Task prompt: Set down the entries below exactly as written.

Records from a collection:
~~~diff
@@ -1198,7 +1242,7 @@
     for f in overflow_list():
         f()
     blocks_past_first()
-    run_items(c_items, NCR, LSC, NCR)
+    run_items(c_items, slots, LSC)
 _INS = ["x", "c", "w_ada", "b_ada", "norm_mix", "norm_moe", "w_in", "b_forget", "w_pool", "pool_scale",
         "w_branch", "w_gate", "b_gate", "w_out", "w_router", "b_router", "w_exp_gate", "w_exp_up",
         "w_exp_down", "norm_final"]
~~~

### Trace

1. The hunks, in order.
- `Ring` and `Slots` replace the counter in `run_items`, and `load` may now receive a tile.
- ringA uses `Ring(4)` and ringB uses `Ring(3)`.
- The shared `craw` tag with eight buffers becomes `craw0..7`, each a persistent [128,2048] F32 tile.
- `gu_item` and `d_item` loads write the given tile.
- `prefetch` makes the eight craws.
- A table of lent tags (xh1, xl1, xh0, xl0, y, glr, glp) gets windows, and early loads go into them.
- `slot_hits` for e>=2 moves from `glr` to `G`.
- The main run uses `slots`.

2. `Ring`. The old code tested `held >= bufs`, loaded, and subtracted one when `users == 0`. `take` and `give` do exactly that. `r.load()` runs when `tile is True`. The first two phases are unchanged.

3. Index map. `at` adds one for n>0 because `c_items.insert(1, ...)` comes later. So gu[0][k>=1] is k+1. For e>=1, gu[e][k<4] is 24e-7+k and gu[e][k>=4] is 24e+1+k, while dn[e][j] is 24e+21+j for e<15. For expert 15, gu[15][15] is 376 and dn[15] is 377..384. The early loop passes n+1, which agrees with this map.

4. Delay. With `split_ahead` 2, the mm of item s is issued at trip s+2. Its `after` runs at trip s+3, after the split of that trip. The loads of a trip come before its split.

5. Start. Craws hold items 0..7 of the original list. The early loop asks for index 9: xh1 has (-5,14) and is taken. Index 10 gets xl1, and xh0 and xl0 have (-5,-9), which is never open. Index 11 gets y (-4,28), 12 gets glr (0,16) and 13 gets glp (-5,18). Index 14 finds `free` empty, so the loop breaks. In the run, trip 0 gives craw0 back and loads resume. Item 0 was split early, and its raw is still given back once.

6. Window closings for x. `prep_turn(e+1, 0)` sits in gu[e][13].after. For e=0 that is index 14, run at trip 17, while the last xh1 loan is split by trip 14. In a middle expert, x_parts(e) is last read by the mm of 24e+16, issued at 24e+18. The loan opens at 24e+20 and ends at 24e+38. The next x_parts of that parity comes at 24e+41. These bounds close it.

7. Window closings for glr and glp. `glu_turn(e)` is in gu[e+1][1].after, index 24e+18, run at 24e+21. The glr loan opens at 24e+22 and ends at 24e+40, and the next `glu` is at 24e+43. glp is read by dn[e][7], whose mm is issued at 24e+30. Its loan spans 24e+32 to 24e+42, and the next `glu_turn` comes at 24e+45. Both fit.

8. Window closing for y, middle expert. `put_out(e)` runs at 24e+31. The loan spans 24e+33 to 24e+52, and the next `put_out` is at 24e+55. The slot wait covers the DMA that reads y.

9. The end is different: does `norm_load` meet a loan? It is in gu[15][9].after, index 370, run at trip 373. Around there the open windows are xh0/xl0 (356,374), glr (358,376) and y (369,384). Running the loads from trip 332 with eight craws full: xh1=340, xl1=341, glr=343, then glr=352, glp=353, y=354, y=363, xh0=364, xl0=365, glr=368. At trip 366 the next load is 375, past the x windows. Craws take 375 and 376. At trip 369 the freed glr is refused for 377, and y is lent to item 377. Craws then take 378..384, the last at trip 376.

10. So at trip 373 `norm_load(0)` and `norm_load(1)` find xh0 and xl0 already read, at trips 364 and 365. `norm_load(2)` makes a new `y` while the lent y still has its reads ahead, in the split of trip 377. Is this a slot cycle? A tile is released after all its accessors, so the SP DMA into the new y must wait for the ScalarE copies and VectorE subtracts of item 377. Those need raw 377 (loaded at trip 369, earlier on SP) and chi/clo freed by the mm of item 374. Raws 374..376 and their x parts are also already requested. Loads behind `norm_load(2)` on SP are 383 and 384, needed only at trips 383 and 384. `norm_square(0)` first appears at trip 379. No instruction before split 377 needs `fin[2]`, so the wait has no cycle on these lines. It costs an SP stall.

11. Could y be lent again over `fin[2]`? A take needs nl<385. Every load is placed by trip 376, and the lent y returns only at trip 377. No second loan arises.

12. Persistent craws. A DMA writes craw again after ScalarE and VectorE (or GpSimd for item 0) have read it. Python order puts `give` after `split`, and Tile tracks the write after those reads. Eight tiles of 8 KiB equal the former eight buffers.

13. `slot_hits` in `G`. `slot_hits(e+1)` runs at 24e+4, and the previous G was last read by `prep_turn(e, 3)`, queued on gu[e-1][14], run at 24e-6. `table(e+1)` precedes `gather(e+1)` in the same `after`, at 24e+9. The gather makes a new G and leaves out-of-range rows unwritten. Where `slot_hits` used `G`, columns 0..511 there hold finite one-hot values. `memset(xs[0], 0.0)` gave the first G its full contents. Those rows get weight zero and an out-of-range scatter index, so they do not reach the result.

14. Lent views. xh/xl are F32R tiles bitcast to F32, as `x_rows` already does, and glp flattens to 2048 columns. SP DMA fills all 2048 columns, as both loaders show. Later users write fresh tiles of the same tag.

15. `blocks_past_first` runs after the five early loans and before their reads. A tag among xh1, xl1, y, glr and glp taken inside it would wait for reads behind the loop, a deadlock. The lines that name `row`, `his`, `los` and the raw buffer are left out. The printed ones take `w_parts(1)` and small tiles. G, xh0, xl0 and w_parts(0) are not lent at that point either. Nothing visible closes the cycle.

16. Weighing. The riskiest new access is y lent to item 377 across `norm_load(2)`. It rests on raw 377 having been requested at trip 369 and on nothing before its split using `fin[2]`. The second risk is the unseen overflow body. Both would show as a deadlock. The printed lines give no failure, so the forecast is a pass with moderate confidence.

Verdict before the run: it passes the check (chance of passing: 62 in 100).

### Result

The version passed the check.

Result:
~~~diff
@@ -1198,7 +1242,7 @@
     for f in overflow_list():
         f()
     blocks_past_first()
-    run_items(c_items, NCR, LSC, NCR)
+    run_items(c_items, slots, LSC)
 _INS = ["x", "c", "w_ada", "b_ada", "norm_mix", "norm_moe", "w_in", "b_forget", "w_pool", "pool_scale",
         "w_branch", "w_gate", "b_gate", "w_out", "w_router", "b_router", "w_exp_gate", "w_exp_up",
         "w_exp_down", "norm_final"]
~~~

### Trace

1. The hunks, in order.
- `Ring` and `Slots` replace the counter in `run_items`, and `load` may now receive a tile.
- ringA uses `Ring(4)` and ringB uses `Ring(3)`.
- The shared `craw` tag with eight buffers becomes `craw0..7`, each a persistent [128,2048] F32 tile.
- `gu_item` and `d_item` loads write the given tile.
- `prefetch` makes the eight craws.
- A table of lent tags (xh1, xl1, xh0, xl0, y, glr, glp) gets windows, and early loads go into them.
- `slot_hits` for e>=2 moves from `glr` to `G`.
- The main run uses `slots`.

2. `Ring`. The old code tested `held >= bufs`, loaded, and subtracted one when `users == 0`. `take` and `give` do exactly that. `r.load()` runs when `tile is True`. The first two phases are unchanged.

3. Index map. `at` adds one for n>0 because `c_items.insert(1, ...)` comes later. So gu[0][k>=1] is k+1. For e>=1, gu[e][k<4] is 24e-7+k and gu[e][k>=4] is 24e+1+k, while dn[e][j] is 24e+21+j for e<15. For expert 15, gu[15][15] is 376 and dn[15] is 377..384. The early loop passes n+1, which agrees with this map.

4. Delay. With `split_ahead` 2, the mm of item s is issued at trip s+2. Its `after` runs at trip s+3, after the split of that trip. The loads of a trip come before its split.

5. Start. Craws hold items 0..7 of the original list. The early loop asks for index 9: xh1 has (-5,14) and is taken. Index 10 gets xl1, and xh0 and xl0 have (-5,-9), which is never open. Index 11 gets y (-4,28), 12 gets glr (0,16) and 13 gets glp (-5,18). Index 14 finds `free` empty, so the loop breaks. In the run, trip 0 gives craw0 back and loads resume. Item 0 was split early, and its raw is still given back once.

6. Window closings for x. `prep_turn(e+1, 0)` sits in gu[e][13].after. For e=0 that is index 14, run at trip 17, while the last xh1 loan is split by trip 14. In a middle expert, x_parts(e) is last read by the mm of 24e+16, issued at 24e+18. The loan opens at 24e+20 and ends at 24e+38. The next x_parts of that parity comes at 24e+41. These bounds close it.

7. Window closings for glr and glp. `glu_turn(e)` is in gu[e+1][1].after, index 24e+18, run at 24e+21. The glr loan opens at 24e+22 and ends at 24e+40, and the next `glu` is at 24e+43. glp is read by dn[e][7], whose mm is issued at 24e+30. Its loan spans 24e+32 to 24e+42, and the next `glu_turn` comes at 24e+45. Both fit.

8. Window closing for y, middle expert. `put_out(e)` runs at 24e+31. The loan spans 24e+33 to 24e+52, and the next `put_out` is at 24e+55. The slot wait covers the DMA that reads y.

9. The end is different: does `norm_load` meet a loan? It is in gu[15][9].after, index 370, run at trip 373. Around there the open windows are xh0/xl0 (356,374), glr (358,376) and y (369,384). Running the loads from trip 332 with eight craws full: xh1=340, xl1=341, glr=343, then glr=352, glp=353, y=354, y=363, xh0=364, xl0=365, glr=368. At trip 366 the next load is 375, past the x windows. Craws take 375 and 376. At trip 369 the freed glr is refused for 377, and y is lent to item 377. Craws then take 378..384, the last at trip 376.

10. So at trip 373 `norm_load(0)` and `norm_load(1)` find xh0 and xl0 already read, at trips 364 and 365. `norm_load(2)` makes a new `y` while the lent y still has its reads ahead, in the split of trip 377. Is this a slot cycle? A tile is released after all its accessors, so the SP DMA into the new y must wait for the ScalarE copies and VectorE subtracts of item 377. Those need raw 377 (loaded at trip 369, earlier on SP) and chi/clo freed by the mm of item 374. Raws 374..376 and their x parts are also already requested. Loads behind `norm_load(2)` on SP are 383 and 384, needed only at trips 383 and 384. `norm_square(0)` first appears at trip 379. No instruction before split 377 needs `fin[2]`, so the wait has no cycle on these lines. It costs an SP stall.

11. Could y be lent again over `fin[2]`? A take needs nl<385. Every load is placed by trip 376, and the lent y returns only at trip 377. No second loan arises.

12. Persistent craws. A DMA writes craw again after ScalarE and VectorE (or GpSimd for item 0) have read it. Python order puts `give` after `split`, and Tile tracks the write after those reads. Eight tiles of 8 KiB equal the former eight buffers.

13. `slot_hits` in `G`. `slot_hits(e+1)` runs at 24e+4, and the previous G was last read by `prep_turn(e, 3)`, queued on gu[e-1][14], run at 24e-6. `table(e+1)` precedes `gather(e+1)` in the same `after`, at 24e+9. The gather makes a new G and leaves out-of-range rows unwritten. Where `slot_hits` used `G`, columns 0..511 there hold finite one-hot values. `memset(xs[0], 0.0)` gave the first G its full contents. Those rows get weight zero and an out-of-range scatter index, so they do not reach the result.

14. Lent views. xh/xl are F32R tiles bitcast to F32, as `x_rows` already does, and glp flattens to 2048 columns. SP DMA fills all 2048 columns, as both loaders show. Later users write fresh tiles of the same tag.

15. `blocks_past_first` runs after the five early loans and before their reads. A tag among xh1, xl1, y, glr and glp taken inside it would wait for reads behind the loop, a deadlock. The lines that name `row`, `his`, `los` and the raw buffer are left out. The printed ones take `w_parts(1)` and small tiles. G, xh0, xl0 and w_parts(0) are not lent at that point either. Nothing visible closes the cycle.

16. Weighing. The riskiest new access is y lent to item 377 across `norm_load(2)`. It rests on raw 377 having been requested at trip 369 and on nothing before its split using `fin[2]`. The second risk is the unseen overflow body. Both would show as a deadlock. The printed lines give no failure, so the forecast is a pass with moderate confidence.

Verdict before the run: it passes the check (chance of passing: 62 in 100).

### Result

The version passed the check.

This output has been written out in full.